** RAW DATA follows **

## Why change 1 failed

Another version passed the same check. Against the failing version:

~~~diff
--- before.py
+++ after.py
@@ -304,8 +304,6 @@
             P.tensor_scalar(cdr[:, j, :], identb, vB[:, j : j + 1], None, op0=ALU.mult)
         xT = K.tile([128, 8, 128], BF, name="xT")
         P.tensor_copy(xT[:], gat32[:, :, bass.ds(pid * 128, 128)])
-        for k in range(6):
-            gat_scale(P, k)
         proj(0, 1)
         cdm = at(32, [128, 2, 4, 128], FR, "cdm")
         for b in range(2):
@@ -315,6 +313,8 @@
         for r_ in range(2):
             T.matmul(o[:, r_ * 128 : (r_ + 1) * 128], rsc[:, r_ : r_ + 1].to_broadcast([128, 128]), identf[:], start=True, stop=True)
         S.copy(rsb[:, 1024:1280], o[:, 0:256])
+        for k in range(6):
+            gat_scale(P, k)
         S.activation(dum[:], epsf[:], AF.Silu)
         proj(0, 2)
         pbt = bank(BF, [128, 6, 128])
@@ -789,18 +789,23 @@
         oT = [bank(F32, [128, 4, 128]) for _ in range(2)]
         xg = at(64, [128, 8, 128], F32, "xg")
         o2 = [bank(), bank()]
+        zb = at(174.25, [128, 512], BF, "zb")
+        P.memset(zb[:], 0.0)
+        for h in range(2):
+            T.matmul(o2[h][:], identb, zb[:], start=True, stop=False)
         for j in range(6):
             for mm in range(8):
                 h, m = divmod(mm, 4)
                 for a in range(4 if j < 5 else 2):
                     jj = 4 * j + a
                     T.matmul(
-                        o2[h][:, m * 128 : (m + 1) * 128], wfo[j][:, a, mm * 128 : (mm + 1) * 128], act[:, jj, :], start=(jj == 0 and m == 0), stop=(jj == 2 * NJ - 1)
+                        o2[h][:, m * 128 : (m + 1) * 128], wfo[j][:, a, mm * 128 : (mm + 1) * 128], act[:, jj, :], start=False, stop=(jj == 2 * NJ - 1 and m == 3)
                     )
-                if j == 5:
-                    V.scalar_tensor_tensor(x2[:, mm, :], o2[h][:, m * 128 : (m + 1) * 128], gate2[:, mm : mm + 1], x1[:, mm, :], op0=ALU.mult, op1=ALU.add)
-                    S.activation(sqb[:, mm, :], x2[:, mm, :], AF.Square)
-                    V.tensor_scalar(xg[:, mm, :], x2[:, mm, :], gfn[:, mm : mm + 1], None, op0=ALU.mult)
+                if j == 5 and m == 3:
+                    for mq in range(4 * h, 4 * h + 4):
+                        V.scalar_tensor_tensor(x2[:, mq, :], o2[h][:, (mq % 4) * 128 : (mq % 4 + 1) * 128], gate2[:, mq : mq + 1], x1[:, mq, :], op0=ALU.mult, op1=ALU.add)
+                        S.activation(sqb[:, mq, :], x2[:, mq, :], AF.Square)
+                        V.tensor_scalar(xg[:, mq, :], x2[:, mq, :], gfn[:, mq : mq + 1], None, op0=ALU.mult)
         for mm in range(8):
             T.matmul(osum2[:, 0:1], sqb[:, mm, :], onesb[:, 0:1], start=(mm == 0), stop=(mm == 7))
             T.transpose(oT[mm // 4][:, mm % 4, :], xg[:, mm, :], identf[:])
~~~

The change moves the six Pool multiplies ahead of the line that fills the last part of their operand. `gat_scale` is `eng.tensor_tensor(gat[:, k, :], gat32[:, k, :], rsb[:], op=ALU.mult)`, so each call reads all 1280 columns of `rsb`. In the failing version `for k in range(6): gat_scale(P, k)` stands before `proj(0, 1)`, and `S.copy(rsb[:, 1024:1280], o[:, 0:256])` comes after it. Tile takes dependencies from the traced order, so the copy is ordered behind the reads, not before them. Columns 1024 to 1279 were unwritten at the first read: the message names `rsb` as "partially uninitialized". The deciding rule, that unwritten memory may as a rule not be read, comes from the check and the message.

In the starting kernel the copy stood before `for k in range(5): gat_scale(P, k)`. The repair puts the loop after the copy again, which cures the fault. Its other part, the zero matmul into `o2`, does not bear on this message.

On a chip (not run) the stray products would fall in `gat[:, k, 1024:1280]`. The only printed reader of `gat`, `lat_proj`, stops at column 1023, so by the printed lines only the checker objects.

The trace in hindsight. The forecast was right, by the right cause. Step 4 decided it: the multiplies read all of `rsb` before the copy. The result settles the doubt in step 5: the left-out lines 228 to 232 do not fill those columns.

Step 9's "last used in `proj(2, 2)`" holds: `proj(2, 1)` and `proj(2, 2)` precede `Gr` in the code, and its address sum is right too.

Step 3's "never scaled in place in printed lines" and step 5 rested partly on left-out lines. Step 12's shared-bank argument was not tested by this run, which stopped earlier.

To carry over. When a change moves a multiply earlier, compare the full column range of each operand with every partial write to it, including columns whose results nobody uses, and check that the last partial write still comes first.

** End of RAW DATA **

TRY IT |
Without any change, reproduce the listing above in full.

WRITTEN RESPONSE |
## Why change 1 failed

Another version passed the same check. Against the failing version:

~~~diff
--- before.py
+++ after.py
@@ -304,8 +304,6 @@
             P.tensor_scalar(cdr[:, j, :], identb, vB[:, j : j + 1], None, op0=ALU.mult)
         xT = K.tile([128, 8, 128], BF, name="xT")
         P.tensor_copy(xT[:], gat32[:, :, bass.ds(pid * 128, 128)])
-        for k in range(6):
-            gat_scale(P, k)
         proj(0, 1)
         cdm = at(32, [128, 2, 4, 128], FR, "cdm")
         for b in range(2):
@@ -315,6 +313,8 @@
         for r_ in range(2):
             T.matmul(o[:, r_ * 128 : (r_ + 1) * 128], rsc[:, r_ : r_ + 1].to_broadcast([128, 128]), identf[:], start=True, stop=True)
         S.copy(rsb[:, 1024:1280], o[:, 0:256])
+        for k in range(6):
+            gat_scale(P, k)
         S.activation(dum[:], epsf[:], AF.Silu)
         proj(0, 2)
         pbt = bank(BF, [128, 6, 128])
@@ -789,18 +789,23 @@
         oT = [bank(F32, [128, 4, 128]) for _ in range(2)]
         xg = at(64, [128, 8, 128], F32, "xg")
         o2 = [bank(), bank()]
+        zb = at(174.25, [128, 512], BF, "zb")
+        P.memset(zb[:], 0.0)
+        for h in range(2):
+            T.matmul(o2[h][:], identb, zb[:], start=True, stop=False)
         for j in range(6):
             for mm in range(8):
                 h, m = divmod(mm, 4)
                 for a in range(4 if j < 5 else 2):
                     jj = 4 * j + a
                     T.matmul(
-                        o2[h][:, m * 128 : (m + 1) * 128], wfo[j][:, a, mm * 128 : (mm + 1) * 128], act[:, jj, :], start=(jj == 0 and m == 0), stop=(jj == 2 * NJ - 1)
+                        o2[h][:, m * 128 : (m + 1) * 128], wfo[j][:, a, mm * 128 : (mm + 1) * 128], act[:, jj, :], start=False, stop=(jj == 2 * NJ - 1 and m == 3)
                     )
-                if j == 5:
-                    V.scalar_tensor_tensor(x2[:, mm, :], o2[h][:, m * 128 : (m + 1) * 128], gate2[:, mm : mm + 1], x1[:, mm, :], op0=ALU.mult, op1=ALU.add)
-                    S.activation(sqb[:, mm, :], x2[:, mm, :], AF.Square)
-                    V.tensor_scalar(xg[:, mm, :], x2[:, mm, :], gfn[:, mm : mm + 1], None, op0=ALU.mult)
+                if j == 5 and m == 3:
+                    for mq in range(4 * h, 4 * h + 4):
+                        V.scalar_tensor_tensor(x2[:, mq, :], o2[h][:, (mq % 4) * 128 : (mq % 4 + 1) * 128], gate2[:, mq : mq + 1], x1[:, mq, :], op0=ALU.mult, op1=ALU.add)
+                        S.activation(sqb[:, mq, :], x2[:, mq, :], AF.Square)
+                        V.tensor_scalar(xg[:, mq, :], x2[:, mq, :], gfn[:, mq : mq + 1], None, op0=ALU.mult)
         for mm in range(8):
             T.matmul(osum2[:, 0:1], sqb[:, mm, :], onesb[:, 0:1], start=(mm == 0), stop=(mm == 7))
             T.transpose(oT[mm // 4][:, mm % 4, :], xg[:, mm, :], identf[:])
~~~

The change moves the six Pool multiplies ahead of the line that fills the last part of their operand. `gat_scale` is `eng.tensor_tensor(gat[:, k, :], gat32[:, k, :], rsb[:], op=ALU.mult)`, so each call reads all 1280 columns of `rsb`. In the failing version `for k in range(6): gat_scale(P, k)` stands before `proj(0, 1)`, and `S.copy(rsb[:, 1024:1280], o[:, 0:256])` comes after it. Tile takes dependencies from the traced order, so the copy is ordered behind the reads, not before them. Columns 1024 to 1279 were unwritten at the first read: the message names `rsb` as "partially uninitialized". The deciding rule, that unwritten memory may as a rule not be read, comes from the check and the message.

In the starting kernel the copy stood before `for k in range(5): gat_scale(P, k)`. The repair puts the loop after the copy again, which cures the fault. Its other part, the zero matmul into `o2`, does not bear on this message.

On a chip (not run) the stray products would fall in `gat[:, k, 1024:1280]`. The only printed reader of `gat`, `lat_proj`, stops at column 1023, so by the printed lines only the checker objects.

The trace in hindsight. The forecast was right, by the right cause. Step 4 decided it: the multiplies read all of `rsb` before the copy. The result settles the doubt in step 5: the left-out lines 228 to 232 do not fill those columns.

Step 9's "last used in `proj(2, 2)`" holds: `proj(2, 1)` and `proj(2, 2)` precede `Gr` in the code, and its address sum is right too.

Step 3's "never scaled in place in printed lines" and step 5 rested partly on left-out lines. Step 12's shared-bank argument was not tested by this run, which stopped earlier.

To carry over. When a change moves a multiply earlier, compare the full column range of each operand with every partial write to it, including columns whose results nobody uses, and check that the last partial write still comes first.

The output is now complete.